(Dataset entries)
Segment Open

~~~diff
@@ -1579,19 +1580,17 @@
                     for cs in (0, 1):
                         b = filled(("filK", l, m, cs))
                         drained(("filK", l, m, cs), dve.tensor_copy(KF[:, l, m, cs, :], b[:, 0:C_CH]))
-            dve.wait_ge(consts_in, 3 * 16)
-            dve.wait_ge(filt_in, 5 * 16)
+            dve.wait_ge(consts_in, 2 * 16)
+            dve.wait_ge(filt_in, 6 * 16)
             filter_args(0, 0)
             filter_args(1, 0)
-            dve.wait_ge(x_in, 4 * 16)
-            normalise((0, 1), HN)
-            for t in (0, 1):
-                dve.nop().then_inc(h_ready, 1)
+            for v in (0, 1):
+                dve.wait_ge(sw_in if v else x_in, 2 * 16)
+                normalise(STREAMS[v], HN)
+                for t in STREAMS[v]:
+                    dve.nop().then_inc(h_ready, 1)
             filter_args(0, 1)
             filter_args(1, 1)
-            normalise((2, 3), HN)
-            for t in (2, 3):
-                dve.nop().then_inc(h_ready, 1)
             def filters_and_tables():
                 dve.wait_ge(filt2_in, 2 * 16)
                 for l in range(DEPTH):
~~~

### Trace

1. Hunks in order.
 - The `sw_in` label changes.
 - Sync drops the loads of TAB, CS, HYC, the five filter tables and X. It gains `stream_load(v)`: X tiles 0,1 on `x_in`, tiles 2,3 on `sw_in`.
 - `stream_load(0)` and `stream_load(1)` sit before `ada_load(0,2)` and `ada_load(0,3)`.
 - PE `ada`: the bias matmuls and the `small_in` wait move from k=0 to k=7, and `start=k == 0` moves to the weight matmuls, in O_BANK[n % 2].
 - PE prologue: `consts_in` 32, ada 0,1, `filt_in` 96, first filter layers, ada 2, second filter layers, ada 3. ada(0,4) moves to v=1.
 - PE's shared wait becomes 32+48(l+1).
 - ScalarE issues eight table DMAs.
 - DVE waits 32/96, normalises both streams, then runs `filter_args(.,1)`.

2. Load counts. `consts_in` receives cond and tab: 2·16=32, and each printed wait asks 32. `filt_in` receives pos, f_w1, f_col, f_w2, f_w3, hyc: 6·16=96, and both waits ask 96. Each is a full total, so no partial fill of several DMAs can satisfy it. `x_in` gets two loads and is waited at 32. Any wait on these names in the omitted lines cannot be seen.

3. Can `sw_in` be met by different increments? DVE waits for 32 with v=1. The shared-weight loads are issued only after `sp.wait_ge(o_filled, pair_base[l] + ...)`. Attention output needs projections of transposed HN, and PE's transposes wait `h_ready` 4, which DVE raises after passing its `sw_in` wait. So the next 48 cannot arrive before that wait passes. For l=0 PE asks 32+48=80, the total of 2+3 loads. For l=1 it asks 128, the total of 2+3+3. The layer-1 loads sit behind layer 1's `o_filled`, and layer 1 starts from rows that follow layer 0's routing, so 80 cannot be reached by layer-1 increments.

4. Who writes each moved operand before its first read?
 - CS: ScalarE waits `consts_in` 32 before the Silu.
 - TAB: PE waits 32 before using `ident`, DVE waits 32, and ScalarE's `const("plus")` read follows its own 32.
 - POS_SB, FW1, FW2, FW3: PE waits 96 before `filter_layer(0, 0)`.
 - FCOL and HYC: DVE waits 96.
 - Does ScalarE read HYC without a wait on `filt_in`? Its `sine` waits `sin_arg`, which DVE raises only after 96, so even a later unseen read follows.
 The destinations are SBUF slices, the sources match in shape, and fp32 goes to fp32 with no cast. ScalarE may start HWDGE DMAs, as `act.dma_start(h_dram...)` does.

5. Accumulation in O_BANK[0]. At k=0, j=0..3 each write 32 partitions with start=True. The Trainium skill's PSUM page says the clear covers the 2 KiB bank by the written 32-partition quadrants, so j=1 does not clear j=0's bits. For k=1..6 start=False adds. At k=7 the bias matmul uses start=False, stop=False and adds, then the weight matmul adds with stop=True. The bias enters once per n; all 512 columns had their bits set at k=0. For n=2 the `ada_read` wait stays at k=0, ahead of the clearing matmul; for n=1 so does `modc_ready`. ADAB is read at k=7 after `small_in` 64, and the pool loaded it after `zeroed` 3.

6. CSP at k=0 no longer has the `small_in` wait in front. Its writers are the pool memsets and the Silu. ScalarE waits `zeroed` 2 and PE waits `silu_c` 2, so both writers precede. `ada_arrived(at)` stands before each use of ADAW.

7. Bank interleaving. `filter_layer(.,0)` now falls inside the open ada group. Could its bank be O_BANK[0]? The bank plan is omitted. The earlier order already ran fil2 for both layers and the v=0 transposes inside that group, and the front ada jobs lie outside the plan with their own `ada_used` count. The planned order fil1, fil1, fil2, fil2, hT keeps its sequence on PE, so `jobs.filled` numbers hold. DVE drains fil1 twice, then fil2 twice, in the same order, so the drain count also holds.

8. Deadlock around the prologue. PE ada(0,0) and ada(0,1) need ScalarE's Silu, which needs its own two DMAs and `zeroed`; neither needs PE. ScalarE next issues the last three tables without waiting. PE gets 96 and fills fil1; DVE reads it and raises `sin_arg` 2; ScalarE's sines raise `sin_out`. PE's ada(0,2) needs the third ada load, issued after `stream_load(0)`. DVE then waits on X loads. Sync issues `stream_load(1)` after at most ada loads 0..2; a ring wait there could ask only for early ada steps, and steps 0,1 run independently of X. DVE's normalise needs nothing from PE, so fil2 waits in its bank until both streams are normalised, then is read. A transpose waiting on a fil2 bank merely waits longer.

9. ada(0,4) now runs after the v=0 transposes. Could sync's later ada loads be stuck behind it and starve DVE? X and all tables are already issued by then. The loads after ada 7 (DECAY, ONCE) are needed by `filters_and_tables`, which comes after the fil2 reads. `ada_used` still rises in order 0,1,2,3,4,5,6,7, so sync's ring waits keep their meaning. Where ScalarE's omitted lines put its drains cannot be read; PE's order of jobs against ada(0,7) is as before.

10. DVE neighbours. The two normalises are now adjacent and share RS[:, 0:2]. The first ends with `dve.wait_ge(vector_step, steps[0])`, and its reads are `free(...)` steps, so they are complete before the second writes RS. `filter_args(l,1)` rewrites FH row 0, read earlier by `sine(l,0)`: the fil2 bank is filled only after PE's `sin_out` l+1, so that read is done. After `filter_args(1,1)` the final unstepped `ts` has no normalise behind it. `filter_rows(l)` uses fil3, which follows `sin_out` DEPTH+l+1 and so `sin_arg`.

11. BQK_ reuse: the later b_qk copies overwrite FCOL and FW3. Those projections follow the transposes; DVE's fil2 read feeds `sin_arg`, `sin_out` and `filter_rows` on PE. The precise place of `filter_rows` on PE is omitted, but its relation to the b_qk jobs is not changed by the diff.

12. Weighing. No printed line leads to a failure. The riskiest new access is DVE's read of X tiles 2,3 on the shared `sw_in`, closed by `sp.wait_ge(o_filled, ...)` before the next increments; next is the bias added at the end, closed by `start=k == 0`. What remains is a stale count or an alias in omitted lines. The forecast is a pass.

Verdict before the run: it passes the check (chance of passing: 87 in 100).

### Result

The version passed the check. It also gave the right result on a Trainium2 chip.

Segment Closed

#### Prompt:
Word for word, repeat the records above.

#### Solution for this exercise:
~~~diff
@@ -1579,19 +1580,17 @@
                     for cs in (0, 1):
                         b = filled(("filK", l, m, cs))
                         drained(("filK", l, m, cs), dve.tensor_copy(KF[:, l, m, cs, :], b[:, 0:C_CH]))
-            dve.wait_ge(consts_in, 3 * 16)
-            dve.wait_ge(filt_in, 5 * 16)
+            dve.wait_ge(consts_in, 2 * 16)
+            dve.wait_ge(filt_in, 6 * 16)
             filter_args(0, 0)
             filter_args(1, 0)
-            dve.wait_ge(x_in, 4 * 16)
-            normalise((0, 1), HN)
-            for t in (0, 1):
-                dve.nop().then_inc(h_ready, 1)
+            for v in (0, 1):
+                dve.wait_ge(sw_in if v else x_in, 2 * 16)
+                normalise(STREAMS[v], HN)
+                for t in STREAMS[v]:
+                    dve.nop().then_inc(h_ready, 1)
             filter_args(0, 1)
             filter_args(1, 1)
-            normalise((2, 3), HN)
-            for t in (2, 3):
-                dve.nop().then_inc(h_ready, 1)
             def filters_and_tables():
                 dve.wait_ge(filt2_in, 2 * 16)
                 for l in range(DEPTH):
~~~

### Trace

1. Hunks in order.
 - The `sw_in` label changes.
 - Sync drops the loads of TAB, CS, HYC, the five filter tables and X. It gains `stream_load(v)`: X tiles 0,1 on `x_in`, tiles 2,3 on `sw_in`.
 - `stream_load(0)` and `stream_load(1)` sit before `ada_load(0,2)` and `ada_load(0,3)`.
 - PE `ada`: the bias matmuls and the `small_in` wait move from k=0 to k=7, and `start=k == 0` moves to the weight matmuls, in O_BANK[n % 2].
 - PE prologue: `consts_in` 32, ada 0,1, `filt_in` 96, first filter layers, ada 2, second filter layers, ada 3. ada(0,4) moves to v=1.
 - PE's shared wait becomes 32+48(l+1).
 - ScalarE issues eight table DMAs.
 - DVE waits 32/96, normalises both streams, then runs `filter_args(.,1)`.

2. Load counts. `consts_in` receives cond and tab: 2·16=32, and each printed wait asks 32. `filt_in` receives pos, f_w1, f_col, f_w2, f_w3, hyc: 6·16=96, and both waits ask 96. Each is a full total, so no partial fill of several DMAs can satisfy it. `x_in` gets two loads and is waited at 32. Any wait on these names in the omitted lines cannot be seen.

3. Can `sw_in` be met by different increments? DVE waits for 32 with v=1. The shared-weight loads are issued only after `sp.wait_ge(o_filled, pair_base[l] + ...)`. Attention output needs projections of transposed HN, and PE's transposes wait `h_ready` 4, which DVE raises after passing its `sw_in` wait. So the next 48 cannot arrive before that wait passes. For l=0 PE asks 32+48=80, the total of 2+3 loads. For l=1 it asks 128, the total of 2+3+3. The layer-1 loads sit behind layer 1's `o_filled`, and layer 1 starts from rows that follow layer 0's routing, so 80 cannot be reached by layer-1 increments.

4. Who writes each moved operand before its first read?
 - CS: ScalarE waits `consts_in` 32 before the Silu.
 - TAB: PE waits 32 before using `ident`, DVE waits 32, and ScalarE's `const("plus")` read follows its own 32.
 - POS_SB, FW1, FW2, FW3: PE waits 96 before `filter_layer(0, 0)`.
 - FCOL and HYC: DVE waits 96.
 - Does ScalarE read HYC without a wait on `filt_in`? Its `sine` waits `sin_arg`, which DVE raises only after 96, so even a later unseen read follows.
 The destinations are SBUF slices, the sources match in shape, and fp32 goes to fp32 with no cast. ScalarE may start HWDGE DMAs, as `act.dma_start(h_dram...)` does.

5. Accumulation in O_BANK[0]. At k=0, j=0..3 each write 32 partitions with start=True. The Trainium skill's PSUM page says the clear covers the 2 KiB bank by the written 32-partition quadrants, so j=1 does not clear j=0's bits. For k=1..6 start=False adds. At k=7 the bias matmul uses start=False, stop=False and adds, then the weight matmul adds with stop=True. The bias enters once per n; all 512 columns had their bits set at k=0. For n=2 the `ada_read` wait stays at k=0, ahead of the clearing matmul; for n=1 so does `modc_ready`. ADAB is read at k=7 after `small_in` 64, and the pool loaded it after `zeroed` 3.

6. CSP at k=0 no longer has the `small_in` wait in front. Its writers are the pool memsets and the Silu. ScalarE waits `zeroed` 2 and PE waits `silu_c` 2, so both writers precede. `ada_arrived(at)` stands before each use of ADAW.

7. Bank interleaving. `filter_layer(.,0)` now falls inside the open ada group. Could its bank be O_BANK[0]? The bank plan is omitted. The earlier order already ran fil2 for both layers and the v=0 transposes inside that group, and the front ada jobs lie outside the plan with their own `ada_used` count. The planned order fil1, fil1, fil2, fil2, hT keeps its sequence on PE, so `jobs.filled` numbers hold. DVE drains fil1 twice, then fil2 twice, in the same order, so the drain count also holds.

8. Deadlock around the prologue. PE ada(0,0) and ada(0,1) need ScalarE's Silu, which needs its own two DMAs and `zeroed`; neither needs PE. ScalarE next issues the last three tables without waiting. PE gets 96 and fills fil1; DVE reads it and raises `sin_arg` 2; ScalarE's sines raise `sin_out`. PE's ada(0,2) needs the third ada load, issued after `stream_load(0)`. DVE then waits on X loads. Sync issues `stream_load(1)` after at most ada loads 0..2; a ring wait there could ask only for early ada steps, and steps 0,1 run independently of X. DVE's normalise needs nothing from PE, so fil2 waits in its bank until both streams are normalised, then is read. A transpose waiting on a fil2 bank merely waits longer.

9. ada(0,4) now runs after the v=0 transposes. Could sync's later ada loads be stuck behind it and starve DVE? X and all tables are already issued by then. The loads after ada 7 (DECAY, ONCE) are needed by `filters_and_tables`, which comes after the fil2 reads. `ada_used` still rises in order 0,1,2,3,4,5,6,7, so sync's ring waits keep their meaning. Where ScalarE's omitted lines put its drains cannot be read; PE's order of jobs against ada(0,7) is as before.

10. DVE neighbours. The two normalises are now adjacent and share RS[:, 0:2]. The first ends with `dve.wait_ge(vector_step, steps[0])`, and its reads are `free(...)` steps, so they are complete before the second writes RS. `filter_args(l,1)` rewrites FH row 0, read earlier by `sine(l,0)`: the fil2 bank is filled only after PE's `sin_out` l+1, so that read is done. After `filter_args(1,1)` the final unstepped `ts` has no normalise behind it. `filter_rows(l)` uses fil3, which follows `sin_out` DEPTH+l+1 and so `sin_arg`.

11. BQK_ reuse: the later b_qk copies overwrite FCOL and FW3. Those projections follow the transposes; DVE's fil2 read feeds `sin_arg`, `sin_out` and `filter_rows` on PE. The precise place of `filter_rows` on PE is omitted, but its relation to the b_qk jobs is not changed by the diff.

12. Weighing. No printed line leads to a failure. The riskiest new access is DVE's read of X tiles 2,3 on the shared `sw_in`, closed by `sp.wait_ge(o_filled, ...)` before the next increments; next is the bias added at the end, closed by `start=k == 0`. What remains is a stale count or an alias in omitted lines. The forecast is a pass.

Verdict before the run: it passes the check (chance of passing: 87 in 100).

### Result

The version passed the check. It also gave the right result on a Trainium2 chip.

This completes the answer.